What to produce: Copy verbatim the block of lines in the entries below whose first line contains "follows the same" and whose last line contains "turn at e = 23.". Leave out all other lines.

Records from a data source:
____

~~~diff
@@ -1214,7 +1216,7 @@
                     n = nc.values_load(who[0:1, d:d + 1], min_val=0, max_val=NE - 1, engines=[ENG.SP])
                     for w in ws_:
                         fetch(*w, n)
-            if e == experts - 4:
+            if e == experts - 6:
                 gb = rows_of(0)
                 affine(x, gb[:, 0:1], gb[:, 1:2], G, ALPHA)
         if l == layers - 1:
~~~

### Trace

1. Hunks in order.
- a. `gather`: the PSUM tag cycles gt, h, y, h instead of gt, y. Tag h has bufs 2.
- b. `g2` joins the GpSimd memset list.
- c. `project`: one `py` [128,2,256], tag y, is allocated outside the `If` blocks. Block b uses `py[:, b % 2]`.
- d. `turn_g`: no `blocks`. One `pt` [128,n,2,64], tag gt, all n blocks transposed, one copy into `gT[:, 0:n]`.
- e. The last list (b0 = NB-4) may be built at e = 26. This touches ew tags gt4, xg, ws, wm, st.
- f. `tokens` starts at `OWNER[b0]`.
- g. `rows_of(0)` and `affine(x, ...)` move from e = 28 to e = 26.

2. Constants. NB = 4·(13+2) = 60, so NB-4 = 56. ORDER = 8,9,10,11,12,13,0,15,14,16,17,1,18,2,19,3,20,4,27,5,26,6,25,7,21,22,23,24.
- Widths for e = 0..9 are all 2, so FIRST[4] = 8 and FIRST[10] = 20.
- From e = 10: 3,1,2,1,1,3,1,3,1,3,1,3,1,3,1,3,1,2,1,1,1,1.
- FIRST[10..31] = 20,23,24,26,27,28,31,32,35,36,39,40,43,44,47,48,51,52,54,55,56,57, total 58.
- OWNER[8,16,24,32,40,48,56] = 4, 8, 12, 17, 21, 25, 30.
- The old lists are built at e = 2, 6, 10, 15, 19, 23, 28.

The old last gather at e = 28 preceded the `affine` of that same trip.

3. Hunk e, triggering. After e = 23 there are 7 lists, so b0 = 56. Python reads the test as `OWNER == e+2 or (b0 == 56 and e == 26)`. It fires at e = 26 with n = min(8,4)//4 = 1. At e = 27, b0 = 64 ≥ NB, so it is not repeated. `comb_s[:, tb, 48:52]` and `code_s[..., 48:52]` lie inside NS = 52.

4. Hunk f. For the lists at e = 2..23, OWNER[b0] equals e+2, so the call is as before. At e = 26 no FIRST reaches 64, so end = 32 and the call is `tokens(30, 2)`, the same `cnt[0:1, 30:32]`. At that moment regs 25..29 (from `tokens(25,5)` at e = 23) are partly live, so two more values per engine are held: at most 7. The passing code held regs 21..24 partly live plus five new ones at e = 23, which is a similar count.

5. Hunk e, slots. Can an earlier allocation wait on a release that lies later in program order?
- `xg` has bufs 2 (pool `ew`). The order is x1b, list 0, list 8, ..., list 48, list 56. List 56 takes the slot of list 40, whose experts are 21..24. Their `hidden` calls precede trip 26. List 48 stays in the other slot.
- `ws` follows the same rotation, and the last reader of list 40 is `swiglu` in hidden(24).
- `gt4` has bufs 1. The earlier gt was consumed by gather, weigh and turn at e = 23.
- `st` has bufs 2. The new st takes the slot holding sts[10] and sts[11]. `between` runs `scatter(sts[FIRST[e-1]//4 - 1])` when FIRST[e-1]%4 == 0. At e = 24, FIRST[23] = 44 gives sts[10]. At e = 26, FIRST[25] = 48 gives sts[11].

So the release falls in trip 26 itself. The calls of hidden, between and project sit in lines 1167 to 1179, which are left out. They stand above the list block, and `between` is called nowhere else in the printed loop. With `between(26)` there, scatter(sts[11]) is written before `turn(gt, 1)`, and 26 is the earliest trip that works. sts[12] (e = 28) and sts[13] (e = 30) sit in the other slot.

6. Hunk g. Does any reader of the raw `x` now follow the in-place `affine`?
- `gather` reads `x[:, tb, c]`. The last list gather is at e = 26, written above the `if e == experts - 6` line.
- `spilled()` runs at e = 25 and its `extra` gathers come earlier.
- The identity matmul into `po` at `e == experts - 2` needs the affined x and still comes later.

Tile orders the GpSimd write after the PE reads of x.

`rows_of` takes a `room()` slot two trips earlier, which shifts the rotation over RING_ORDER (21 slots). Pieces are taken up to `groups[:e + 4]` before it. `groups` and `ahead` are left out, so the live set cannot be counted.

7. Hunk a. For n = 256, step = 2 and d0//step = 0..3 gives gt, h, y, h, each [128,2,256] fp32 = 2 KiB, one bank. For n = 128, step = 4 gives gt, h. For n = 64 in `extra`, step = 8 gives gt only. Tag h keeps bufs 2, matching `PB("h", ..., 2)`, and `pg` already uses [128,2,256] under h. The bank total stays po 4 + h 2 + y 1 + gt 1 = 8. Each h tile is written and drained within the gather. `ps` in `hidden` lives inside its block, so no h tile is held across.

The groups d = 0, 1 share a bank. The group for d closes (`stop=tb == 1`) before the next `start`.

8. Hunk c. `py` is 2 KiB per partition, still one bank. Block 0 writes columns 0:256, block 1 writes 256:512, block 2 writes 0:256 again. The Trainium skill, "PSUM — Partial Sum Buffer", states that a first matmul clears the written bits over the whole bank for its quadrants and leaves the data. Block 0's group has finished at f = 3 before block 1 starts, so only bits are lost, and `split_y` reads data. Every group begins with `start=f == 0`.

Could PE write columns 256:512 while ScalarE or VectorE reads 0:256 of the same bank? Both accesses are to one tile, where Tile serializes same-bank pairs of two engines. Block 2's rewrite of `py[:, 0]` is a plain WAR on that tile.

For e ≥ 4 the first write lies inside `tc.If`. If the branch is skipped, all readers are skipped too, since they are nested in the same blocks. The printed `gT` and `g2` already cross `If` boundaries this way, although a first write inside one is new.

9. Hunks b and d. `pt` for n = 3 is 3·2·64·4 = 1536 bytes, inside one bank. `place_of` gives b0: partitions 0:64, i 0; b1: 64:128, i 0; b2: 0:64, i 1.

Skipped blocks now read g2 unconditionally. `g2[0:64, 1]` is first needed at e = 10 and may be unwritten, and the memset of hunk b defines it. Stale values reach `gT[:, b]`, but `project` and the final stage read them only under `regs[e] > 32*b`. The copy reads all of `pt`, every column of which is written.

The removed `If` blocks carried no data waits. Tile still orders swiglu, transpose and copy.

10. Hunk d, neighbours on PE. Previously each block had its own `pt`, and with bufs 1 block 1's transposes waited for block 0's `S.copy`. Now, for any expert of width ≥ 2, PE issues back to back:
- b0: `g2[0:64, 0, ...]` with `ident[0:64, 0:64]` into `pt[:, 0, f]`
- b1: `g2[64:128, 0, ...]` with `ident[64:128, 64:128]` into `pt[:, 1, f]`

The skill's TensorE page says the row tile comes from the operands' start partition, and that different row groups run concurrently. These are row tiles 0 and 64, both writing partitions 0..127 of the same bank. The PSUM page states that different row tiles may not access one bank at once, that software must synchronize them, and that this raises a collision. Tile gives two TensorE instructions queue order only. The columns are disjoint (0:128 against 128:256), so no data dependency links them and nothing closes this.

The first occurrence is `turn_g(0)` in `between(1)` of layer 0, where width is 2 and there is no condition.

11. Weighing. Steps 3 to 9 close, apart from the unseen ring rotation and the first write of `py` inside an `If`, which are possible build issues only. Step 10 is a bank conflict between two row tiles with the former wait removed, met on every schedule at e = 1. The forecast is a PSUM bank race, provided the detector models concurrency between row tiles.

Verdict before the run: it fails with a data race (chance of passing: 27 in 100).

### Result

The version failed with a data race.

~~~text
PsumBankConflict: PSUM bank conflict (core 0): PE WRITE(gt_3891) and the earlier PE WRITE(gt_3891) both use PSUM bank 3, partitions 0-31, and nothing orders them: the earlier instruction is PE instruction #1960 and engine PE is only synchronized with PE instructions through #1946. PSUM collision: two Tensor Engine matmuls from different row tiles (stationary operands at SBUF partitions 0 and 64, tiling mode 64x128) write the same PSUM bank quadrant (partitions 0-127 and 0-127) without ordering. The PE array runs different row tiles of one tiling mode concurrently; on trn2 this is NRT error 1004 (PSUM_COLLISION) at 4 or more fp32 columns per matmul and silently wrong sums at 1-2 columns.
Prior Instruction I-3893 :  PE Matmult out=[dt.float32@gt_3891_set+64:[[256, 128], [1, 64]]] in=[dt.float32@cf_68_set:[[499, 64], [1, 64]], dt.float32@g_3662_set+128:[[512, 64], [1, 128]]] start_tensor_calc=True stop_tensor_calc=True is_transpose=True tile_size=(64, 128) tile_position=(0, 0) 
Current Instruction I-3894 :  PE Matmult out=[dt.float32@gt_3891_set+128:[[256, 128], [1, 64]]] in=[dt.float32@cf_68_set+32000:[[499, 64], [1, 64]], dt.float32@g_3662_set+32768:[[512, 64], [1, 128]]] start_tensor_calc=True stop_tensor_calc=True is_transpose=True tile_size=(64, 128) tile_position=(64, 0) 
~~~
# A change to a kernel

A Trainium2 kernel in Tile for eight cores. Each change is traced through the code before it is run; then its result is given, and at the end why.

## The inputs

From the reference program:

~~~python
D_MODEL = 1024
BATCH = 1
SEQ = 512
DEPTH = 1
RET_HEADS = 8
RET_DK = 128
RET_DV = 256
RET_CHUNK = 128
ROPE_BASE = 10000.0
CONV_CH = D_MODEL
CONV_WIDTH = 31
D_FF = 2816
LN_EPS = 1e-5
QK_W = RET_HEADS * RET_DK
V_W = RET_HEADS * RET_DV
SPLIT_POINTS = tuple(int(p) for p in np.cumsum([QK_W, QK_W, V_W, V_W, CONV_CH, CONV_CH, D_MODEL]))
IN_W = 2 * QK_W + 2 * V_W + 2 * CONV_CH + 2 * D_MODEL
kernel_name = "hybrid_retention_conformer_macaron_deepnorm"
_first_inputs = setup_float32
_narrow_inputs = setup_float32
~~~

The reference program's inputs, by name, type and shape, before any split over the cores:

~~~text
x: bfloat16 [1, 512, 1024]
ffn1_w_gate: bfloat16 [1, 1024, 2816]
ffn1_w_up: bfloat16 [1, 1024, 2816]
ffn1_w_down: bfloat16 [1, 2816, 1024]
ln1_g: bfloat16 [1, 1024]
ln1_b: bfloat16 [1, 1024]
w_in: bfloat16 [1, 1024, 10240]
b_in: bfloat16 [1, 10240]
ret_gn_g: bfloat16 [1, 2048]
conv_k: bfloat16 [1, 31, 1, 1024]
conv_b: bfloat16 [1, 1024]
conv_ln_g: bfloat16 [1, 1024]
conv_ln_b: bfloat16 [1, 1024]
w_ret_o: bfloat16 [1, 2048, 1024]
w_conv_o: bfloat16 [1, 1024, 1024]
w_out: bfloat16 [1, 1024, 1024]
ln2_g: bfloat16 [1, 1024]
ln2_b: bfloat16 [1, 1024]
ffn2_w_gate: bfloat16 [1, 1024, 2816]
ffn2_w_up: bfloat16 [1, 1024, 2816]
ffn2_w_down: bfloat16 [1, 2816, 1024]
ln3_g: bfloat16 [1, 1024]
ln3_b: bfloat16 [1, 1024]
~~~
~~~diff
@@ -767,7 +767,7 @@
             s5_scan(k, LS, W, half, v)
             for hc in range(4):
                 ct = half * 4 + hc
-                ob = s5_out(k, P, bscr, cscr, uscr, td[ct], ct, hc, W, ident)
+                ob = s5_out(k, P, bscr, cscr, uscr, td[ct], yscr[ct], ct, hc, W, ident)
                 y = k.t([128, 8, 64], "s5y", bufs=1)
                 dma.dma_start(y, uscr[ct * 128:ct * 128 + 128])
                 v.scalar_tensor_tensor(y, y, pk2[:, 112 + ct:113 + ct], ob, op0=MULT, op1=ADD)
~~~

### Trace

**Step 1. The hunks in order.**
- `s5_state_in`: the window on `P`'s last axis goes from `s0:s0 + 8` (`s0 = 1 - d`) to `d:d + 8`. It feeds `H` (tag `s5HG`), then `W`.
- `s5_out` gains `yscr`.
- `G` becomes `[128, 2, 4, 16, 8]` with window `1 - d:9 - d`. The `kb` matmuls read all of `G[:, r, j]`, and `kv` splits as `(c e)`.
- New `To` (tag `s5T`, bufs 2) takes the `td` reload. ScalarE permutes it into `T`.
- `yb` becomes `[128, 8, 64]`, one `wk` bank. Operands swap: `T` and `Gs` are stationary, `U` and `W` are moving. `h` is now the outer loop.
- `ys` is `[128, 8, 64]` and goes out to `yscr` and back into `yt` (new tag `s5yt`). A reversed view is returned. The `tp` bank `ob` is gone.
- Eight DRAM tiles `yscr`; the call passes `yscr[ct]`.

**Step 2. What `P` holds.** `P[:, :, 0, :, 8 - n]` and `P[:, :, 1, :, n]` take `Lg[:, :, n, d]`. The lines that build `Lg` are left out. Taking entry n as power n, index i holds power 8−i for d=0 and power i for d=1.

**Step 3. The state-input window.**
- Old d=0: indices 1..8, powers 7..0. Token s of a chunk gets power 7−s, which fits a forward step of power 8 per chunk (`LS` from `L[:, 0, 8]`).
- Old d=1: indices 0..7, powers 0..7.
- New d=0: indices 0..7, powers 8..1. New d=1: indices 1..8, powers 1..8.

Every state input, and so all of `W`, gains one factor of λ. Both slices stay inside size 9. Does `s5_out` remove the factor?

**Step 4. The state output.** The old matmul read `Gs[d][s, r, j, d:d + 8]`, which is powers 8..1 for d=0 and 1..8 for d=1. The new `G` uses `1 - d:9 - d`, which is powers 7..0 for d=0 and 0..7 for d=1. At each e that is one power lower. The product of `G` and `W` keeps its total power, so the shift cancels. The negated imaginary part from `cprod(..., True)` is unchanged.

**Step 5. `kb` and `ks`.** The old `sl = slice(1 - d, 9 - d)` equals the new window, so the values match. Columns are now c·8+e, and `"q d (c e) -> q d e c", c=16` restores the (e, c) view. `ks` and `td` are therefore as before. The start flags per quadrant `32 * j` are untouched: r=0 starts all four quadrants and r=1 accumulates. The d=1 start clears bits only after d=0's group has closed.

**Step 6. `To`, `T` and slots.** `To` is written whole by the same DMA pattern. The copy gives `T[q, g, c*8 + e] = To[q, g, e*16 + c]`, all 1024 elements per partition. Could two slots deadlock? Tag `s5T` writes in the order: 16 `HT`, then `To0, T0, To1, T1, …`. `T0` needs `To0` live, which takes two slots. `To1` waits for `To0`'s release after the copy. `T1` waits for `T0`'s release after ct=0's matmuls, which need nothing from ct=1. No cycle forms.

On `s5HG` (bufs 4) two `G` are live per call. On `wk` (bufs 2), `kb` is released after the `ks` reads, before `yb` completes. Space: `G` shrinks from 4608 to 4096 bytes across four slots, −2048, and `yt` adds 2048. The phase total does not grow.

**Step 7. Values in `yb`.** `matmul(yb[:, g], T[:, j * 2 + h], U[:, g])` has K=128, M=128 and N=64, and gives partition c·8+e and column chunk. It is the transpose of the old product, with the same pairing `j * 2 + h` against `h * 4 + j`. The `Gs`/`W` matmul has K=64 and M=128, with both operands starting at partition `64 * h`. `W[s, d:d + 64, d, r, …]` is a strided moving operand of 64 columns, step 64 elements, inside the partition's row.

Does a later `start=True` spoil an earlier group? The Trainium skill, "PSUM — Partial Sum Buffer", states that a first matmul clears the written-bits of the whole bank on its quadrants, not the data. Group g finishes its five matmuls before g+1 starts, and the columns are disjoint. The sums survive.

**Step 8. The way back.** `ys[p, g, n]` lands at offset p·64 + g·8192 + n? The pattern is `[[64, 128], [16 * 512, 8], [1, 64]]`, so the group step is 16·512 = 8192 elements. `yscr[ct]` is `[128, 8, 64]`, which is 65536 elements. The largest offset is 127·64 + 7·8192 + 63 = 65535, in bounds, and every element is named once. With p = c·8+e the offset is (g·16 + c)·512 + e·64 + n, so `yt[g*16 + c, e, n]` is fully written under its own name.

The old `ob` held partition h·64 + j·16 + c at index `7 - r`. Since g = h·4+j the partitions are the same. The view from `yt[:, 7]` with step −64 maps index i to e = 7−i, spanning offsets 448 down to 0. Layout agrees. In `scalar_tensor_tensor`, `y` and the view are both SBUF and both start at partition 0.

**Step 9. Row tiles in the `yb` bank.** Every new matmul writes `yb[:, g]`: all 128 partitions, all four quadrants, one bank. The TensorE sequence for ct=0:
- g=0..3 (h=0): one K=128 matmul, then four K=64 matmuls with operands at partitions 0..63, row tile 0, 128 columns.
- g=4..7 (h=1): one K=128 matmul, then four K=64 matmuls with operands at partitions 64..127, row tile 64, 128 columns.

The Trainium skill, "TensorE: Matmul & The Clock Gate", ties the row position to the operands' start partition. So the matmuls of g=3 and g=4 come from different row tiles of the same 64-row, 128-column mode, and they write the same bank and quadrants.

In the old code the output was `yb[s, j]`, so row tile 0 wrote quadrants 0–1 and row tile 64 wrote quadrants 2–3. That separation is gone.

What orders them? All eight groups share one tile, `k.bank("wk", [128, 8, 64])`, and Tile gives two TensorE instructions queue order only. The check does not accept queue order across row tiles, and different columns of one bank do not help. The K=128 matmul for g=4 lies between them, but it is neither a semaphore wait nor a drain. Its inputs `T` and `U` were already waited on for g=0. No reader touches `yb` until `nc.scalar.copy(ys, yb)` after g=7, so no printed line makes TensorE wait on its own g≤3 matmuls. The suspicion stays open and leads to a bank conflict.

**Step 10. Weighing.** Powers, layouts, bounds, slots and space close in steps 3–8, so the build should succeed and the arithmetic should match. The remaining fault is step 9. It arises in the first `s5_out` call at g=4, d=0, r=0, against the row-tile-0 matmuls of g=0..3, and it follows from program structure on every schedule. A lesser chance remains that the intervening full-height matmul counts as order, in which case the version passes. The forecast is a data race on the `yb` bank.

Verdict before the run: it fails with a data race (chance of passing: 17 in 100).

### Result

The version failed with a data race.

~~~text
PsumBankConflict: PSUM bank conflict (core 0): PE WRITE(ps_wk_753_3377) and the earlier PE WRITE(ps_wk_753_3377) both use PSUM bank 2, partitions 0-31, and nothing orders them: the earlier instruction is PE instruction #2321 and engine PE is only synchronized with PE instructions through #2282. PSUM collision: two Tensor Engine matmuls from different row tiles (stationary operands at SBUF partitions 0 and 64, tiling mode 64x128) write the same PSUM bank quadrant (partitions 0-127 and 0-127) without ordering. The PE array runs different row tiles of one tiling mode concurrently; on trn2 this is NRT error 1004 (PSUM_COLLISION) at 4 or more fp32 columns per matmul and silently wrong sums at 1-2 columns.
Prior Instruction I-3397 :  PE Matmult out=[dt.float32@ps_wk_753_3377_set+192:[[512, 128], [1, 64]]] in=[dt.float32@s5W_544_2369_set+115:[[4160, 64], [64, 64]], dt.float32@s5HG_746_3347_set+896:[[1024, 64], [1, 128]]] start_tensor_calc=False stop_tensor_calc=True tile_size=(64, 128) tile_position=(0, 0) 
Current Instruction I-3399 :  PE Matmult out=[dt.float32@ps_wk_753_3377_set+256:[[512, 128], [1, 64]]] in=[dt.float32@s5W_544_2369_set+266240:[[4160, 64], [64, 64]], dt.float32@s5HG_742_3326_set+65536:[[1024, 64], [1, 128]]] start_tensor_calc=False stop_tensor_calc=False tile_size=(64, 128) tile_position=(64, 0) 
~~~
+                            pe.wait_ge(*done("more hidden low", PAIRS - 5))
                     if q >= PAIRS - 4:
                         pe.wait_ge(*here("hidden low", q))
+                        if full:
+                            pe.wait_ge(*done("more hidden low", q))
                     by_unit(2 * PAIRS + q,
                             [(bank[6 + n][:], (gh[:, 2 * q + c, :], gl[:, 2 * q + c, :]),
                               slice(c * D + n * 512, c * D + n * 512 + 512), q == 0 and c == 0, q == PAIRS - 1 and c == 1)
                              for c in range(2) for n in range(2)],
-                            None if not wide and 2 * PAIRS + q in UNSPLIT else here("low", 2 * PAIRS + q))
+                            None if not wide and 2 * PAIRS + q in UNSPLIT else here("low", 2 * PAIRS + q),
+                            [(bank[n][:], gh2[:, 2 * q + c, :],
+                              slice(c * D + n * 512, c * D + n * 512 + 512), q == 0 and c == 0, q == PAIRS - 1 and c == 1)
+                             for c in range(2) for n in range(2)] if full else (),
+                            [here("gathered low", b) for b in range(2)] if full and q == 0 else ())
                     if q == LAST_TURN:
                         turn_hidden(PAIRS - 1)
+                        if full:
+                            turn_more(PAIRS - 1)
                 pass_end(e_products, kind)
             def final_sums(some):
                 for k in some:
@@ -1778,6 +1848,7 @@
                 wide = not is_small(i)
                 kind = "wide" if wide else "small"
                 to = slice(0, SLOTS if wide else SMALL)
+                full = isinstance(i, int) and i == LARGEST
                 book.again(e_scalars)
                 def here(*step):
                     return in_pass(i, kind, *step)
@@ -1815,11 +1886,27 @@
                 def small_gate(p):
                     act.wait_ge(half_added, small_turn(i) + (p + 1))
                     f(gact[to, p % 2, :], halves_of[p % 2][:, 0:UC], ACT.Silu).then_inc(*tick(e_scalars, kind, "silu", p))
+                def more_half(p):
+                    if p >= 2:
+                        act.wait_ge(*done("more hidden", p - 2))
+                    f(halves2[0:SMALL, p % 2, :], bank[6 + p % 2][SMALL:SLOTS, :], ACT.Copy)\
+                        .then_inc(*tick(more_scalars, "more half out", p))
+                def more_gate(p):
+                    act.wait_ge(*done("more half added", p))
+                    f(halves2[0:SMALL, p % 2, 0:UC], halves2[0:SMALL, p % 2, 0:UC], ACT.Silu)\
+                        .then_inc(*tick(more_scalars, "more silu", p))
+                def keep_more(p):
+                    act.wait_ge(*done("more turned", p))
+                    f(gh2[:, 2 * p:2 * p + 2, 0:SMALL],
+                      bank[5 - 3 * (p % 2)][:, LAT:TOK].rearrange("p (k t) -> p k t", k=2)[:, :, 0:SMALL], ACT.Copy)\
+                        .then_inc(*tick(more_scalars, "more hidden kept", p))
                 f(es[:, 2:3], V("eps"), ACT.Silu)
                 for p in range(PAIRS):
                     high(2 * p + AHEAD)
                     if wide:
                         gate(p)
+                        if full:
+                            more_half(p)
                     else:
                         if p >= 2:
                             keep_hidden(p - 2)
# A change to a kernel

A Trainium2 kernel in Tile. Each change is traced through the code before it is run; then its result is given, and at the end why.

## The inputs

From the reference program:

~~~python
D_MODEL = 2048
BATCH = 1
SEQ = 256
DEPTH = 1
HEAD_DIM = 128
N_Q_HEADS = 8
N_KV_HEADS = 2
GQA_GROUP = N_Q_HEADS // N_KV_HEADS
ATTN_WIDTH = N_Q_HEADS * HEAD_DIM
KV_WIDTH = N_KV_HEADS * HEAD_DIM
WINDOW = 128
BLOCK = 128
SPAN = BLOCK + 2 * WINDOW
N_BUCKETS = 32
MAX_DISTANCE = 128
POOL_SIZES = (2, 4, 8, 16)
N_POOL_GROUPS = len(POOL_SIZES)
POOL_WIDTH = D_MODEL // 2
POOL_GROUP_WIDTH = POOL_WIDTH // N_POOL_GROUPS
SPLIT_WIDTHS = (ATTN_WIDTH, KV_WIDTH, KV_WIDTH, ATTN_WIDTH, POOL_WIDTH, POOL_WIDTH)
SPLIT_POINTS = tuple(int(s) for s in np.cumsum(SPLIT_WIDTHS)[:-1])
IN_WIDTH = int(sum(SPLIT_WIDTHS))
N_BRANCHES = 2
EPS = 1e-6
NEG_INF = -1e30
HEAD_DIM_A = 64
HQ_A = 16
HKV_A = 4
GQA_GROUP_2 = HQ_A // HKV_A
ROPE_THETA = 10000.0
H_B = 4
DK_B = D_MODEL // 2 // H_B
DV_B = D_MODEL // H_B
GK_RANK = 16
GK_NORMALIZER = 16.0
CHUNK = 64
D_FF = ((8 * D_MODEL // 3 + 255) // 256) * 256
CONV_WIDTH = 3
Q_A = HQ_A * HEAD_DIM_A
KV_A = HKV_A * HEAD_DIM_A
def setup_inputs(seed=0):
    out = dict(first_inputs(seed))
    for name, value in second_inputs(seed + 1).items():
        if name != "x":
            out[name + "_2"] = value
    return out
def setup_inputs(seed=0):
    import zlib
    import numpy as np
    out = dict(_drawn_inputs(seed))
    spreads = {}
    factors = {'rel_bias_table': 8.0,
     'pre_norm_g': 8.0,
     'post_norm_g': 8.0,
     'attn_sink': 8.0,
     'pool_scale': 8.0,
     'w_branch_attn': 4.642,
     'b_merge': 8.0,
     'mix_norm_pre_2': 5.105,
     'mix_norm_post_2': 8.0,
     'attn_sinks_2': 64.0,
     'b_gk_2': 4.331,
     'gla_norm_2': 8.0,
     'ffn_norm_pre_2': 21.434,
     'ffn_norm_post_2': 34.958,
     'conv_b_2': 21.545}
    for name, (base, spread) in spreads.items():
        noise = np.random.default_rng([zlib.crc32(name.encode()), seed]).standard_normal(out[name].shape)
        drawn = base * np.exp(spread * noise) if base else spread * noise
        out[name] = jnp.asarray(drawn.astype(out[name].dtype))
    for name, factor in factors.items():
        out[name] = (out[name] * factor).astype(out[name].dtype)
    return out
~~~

____

Exercise answer:
- `ws` follows the same rotation, and the last reader of list 40 is `swiglu` in hidden(24).
- `gt4` has bufs 1. The earlier gt was consumed by gather, weigh and turn at e = 23.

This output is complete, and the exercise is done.